──────── The data

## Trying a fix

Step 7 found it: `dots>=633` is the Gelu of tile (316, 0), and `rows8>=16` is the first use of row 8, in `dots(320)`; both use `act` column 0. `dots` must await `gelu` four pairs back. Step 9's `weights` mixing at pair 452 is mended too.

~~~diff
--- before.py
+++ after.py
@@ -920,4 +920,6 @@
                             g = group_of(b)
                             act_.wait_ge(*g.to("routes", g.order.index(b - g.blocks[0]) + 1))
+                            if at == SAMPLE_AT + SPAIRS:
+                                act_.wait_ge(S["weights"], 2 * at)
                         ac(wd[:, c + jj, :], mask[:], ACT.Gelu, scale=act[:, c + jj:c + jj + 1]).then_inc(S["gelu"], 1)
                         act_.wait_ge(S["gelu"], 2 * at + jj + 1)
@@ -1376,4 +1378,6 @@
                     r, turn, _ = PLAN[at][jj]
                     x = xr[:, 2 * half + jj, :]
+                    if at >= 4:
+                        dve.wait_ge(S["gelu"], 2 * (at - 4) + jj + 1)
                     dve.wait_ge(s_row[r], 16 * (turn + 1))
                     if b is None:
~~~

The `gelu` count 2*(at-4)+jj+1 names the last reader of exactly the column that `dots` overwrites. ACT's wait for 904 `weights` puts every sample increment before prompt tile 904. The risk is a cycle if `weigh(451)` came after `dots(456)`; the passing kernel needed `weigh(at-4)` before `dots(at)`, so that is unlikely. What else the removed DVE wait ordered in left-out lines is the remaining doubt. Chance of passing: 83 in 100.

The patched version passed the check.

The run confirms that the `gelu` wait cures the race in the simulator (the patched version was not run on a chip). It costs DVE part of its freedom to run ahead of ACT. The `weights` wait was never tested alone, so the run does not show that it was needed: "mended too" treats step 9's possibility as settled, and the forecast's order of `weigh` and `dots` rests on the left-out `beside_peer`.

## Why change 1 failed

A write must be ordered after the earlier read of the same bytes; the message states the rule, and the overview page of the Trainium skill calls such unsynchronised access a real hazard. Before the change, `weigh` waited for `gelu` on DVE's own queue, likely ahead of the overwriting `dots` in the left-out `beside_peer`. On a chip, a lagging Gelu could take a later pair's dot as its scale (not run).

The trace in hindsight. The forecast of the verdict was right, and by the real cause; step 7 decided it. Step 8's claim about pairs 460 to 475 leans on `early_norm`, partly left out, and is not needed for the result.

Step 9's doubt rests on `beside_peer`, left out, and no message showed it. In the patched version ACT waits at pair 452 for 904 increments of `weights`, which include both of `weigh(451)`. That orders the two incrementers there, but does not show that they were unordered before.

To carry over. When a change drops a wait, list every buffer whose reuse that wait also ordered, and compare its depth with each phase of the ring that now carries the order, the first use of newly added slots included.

────────────────

▶ Aim of the task
Lines above containing "change": give their number only.

▶ Result below
3